** Problem statement **
Please count the lines of the data that contain "issues" and state only the total.

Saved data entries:
────────
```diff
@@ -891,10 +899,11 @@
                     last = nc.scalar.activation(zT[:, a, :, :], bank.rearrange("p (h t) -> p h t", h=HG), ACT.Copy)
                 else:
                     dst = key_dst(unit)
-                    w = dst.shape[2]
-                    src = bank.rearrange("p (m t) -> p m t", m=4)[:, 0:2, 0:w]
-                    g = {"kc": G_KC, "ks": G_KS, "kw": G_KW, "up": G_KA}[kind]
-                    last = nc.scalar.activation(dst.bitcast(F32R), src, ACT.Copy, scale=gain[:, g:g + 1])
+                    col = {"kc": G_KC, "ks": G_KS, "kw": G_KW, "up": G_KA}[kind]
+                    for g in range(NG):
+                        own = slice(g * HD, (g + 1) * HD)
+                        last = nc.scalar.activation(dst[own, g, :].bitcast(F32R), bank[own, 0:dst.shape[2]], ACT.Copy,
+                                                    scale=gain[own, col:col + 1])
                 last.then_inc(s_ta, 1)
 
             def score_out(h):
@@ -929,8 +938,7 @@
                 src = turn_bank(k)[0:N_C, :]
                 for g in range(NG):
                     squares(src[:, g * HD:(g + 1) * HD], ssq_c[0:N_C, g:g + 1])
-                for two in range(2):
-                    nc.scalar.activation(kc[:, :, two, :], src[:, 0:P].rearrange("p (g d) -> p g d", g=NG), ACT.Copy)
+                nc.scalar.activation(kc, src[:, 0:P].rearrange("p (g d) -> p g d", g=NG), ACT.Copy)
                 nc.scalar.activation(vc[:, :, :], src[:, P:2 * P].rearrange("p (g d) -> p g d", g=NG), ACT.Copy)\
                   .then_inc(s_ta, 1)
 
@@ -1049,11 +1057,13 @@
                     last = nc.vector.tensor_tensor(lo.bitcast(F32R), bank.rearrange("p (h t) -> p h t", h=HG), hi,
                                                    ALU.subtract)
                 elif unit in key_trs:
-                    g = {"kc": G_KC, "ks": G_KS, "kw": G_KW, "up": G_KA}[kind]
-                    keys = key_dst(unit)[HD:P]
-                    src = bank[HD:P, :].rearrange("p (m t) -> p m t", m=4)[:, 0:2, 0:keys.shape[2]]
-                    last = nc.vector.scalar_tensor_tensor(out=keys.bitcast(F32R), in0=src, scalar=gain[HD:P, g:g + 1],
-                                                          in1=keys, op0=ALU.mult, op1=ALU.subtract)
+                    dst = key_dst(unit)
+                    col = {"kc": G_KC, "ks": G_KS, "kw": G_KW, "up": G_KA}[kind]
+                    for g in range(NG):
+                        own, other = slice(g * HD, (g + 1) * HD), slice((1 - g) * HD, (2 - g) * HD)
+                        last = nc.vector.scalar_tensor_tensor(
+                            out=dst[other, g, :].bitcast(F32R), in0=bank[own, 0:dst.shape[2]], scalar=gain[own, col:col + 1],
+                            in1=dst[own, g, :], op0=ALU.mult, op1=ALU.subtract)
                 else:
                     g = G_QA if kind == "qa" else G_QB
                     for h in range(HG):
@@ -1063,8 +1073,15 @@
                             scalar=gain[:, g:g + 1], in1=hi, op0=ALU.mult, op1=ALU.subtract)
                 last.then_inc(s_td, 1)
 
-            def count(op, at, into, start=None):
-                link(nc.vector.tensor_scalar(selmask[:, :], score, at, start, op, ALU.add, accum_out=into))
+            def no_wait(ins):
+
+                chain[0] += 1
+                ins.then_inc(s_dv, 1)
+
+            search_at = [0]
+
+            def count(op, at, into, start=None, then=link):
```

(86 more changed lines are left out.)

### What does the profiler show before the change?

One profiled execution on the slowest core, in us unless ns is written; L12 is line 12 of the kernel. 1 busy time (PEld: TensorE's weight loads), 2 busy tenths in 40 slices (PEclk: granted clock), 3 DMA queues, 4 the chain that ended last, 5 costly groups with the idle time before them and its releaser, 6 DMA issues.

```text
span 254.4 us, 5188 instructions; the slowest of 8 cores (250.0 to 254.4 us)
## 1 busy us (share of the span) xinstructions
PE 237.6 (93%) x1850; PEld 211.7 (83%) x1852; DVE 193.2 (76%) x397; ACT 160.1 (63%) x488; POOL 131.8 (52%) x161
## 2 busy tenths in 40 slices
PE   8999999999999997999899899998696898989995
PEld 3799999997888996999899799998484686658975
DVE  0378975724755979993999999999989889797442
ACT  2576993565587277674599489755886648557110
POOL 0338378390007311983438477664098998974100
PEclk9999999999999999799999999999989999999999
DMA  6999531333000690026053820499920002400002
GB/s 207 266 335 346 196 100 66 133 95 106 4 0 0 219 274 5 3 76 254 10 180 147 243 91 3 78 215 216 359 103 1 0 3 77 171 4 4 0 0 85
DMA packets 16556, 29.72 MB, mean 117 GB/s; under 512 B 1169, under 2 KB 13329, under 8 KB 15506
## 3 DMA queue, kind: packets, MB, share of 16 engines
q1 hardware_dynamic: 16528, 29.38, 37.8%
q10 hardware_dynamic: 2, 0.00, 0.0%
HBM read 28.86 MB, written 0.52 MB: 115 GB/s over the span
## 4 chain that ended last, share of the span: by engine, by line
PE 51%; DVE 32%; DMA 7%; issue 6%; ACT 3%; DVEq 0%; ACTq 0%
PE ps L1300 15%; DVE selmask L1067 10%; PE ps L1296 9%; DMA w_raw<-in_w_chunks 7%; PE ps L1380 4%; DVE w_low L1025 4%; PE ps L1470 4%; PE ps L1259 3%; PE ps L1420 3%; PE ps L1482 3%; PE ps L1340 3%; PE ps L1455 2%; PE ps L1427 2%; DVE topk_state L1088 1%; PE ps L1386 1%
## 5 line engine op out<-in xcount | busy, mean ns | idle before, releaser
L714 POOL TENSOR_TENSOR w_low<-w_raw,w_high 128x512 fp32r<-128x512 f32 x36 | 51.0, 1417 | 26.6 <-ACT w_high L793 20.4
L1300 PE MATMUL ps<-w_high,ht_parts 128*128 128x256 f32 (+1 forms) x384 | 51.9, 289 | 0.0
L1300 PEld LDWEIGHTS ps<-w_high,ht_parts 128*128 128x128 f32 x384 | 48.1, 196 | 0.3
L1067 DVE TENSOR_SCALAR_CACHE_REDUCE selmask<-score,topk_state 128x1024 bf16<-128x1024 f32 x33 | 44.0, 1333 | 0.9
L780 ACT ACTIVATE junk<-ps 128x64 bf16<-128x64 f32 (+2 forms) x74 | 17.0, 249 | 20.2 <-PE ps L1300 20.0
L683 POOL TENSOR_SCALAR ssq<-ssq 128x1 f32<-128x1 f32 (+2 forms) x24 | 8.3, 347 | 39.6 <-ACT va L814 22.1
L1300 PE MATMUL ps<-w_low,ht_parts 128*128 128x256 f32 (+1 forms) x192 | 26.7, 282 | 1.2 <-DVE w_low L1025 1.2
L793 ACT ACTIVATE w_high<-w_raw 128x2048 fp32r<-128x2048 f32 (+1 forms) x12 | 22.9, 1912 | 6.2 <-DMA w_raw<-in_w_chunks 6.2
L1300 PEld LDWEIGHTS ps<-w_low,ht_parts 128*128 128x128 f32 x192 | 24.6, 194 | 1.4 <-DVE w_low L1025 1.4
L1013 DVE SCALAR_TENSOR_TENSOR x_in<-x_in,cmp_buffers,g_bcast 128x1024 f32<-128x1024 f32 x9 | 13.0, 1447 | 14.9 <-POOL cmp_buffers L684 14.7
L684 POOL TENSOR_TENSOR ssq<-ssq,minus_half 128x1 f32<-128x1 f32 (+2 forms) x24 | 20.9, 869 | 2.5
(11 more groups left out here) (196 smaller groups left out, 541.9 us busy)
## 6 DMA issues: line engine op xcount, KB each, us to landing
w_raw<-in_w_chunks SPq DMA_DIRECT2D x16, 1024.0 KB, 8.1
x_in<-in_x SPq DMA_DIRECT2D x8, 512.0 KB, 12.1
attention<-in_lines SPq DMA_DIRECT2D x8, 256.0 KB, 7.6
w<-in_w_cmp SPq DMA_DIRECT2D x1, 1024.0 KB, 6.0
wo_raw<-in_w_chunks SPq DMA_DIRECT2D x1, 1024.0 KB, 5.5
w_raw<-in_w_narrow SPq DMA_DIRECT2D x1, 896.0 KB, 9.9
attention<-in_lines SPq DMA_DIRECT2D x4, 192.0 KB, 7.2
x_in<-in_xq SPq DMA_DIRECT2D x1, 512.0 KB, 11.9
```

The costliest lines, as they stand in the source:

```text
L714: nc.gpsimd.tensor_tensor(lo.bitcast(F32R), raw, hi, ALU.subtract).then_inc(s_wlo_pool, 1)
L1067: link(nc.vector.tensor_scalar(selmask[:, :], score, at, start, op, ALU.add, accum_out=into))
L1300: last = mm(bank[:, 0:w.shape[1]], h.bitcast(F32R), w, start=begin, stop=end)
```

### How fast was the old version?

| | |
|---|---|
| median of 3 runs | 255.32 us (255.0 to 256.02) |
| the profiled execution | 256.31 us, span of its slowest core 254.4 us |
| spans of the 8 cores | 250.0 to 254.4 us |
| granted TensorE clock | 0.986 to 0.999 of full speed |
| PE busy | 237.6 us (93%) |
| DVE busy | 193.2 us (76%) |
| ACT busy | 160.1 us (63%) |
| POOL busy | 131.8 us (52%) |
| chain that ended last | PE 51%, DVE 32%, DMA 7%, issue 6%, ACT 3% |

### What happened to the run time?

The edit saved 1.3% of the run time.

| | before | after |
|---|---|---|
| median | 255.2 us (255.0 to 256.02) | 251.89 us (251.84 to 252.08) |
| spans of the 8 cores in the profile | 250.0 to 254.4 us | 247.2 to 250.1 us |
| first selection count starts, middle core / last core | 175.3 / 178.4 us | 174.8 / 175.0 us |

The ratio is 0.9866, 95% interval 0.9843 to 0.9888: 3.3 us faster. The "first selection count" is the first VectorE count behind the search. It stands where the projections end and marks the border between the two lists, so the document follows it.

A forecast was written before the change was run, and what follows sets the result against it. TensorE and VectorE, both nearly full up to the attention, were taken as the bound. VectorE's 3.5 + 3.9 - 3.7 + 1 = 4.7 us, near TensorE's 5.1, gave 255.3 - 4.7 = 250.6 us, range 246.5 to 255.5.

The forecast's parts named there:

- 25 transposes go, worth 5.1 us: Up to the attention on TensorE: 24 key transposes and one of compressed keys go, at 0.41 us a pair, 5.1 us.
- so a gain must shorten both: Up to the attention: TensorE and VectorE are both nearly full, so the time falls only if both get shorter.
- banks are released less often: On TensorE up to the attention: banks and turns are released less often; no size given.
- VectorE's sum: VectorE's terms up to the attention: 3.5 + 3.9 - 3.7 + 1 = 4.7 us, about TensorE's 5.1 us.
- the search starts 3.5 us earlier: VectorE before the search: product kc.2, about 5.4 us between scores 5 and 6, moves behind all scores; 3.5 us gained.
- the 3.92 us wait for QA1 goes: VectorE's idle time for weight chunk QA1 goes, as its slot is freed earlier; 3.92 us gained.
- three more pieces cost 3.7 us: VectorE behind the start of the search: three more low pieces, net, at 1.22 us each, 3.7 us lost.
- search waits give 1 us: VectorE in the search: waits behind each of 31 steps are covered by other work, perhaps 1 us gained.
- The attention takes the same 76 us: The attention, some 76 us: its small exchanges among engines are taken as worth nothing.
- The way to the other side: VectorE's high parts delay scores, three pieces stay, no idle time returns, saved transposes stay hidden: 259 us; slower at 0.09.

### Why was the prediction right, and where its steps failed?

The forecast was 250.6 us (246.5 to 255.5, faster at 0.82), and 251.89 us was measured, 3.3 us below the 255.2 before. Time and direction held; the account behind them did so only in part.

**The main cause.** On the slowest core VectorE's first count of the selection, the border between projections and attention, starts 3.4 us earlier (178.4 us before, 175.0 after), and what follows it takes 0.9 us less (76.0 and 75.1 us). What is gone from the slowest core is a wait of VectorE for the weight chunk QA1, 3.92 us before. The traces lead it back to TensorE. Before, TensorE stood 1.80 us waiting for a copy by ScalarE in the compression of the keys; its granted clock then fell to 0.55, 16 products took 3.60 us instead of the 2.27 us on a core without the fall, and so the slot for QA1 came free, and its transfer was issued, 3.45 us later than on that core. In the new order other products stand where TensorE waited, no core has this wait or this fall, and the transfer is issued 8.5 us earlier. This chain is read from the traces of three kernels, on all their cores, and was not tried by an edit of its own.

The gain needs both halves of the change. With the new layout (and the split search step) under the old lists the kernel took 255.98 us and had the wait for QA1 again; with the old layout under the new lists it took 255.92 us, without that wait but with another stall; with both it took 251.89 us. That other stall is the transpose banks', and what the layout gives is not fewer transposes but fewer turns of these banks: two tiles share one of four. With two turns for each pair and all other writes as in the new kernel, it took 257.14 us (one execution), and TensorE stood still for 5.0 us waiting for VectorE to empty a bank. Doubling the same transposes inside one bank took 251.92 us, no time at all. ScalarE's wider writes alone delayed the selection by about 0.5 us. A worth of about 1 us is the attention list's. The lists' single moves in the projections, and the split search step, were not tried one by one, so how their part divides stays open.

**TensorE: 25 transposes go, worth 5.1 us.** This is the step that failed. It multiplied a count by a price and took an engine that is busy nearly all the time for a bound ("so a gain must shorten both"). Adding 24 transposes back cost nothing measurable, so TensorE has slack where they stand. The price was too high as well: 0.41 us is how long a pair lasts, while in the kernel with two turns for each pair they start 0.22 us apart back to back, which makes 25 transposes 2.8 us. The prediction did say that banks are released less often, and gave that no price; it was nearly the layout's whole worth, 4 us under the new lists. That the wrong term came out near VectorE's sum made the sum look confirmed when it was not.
────────
** Task response **
2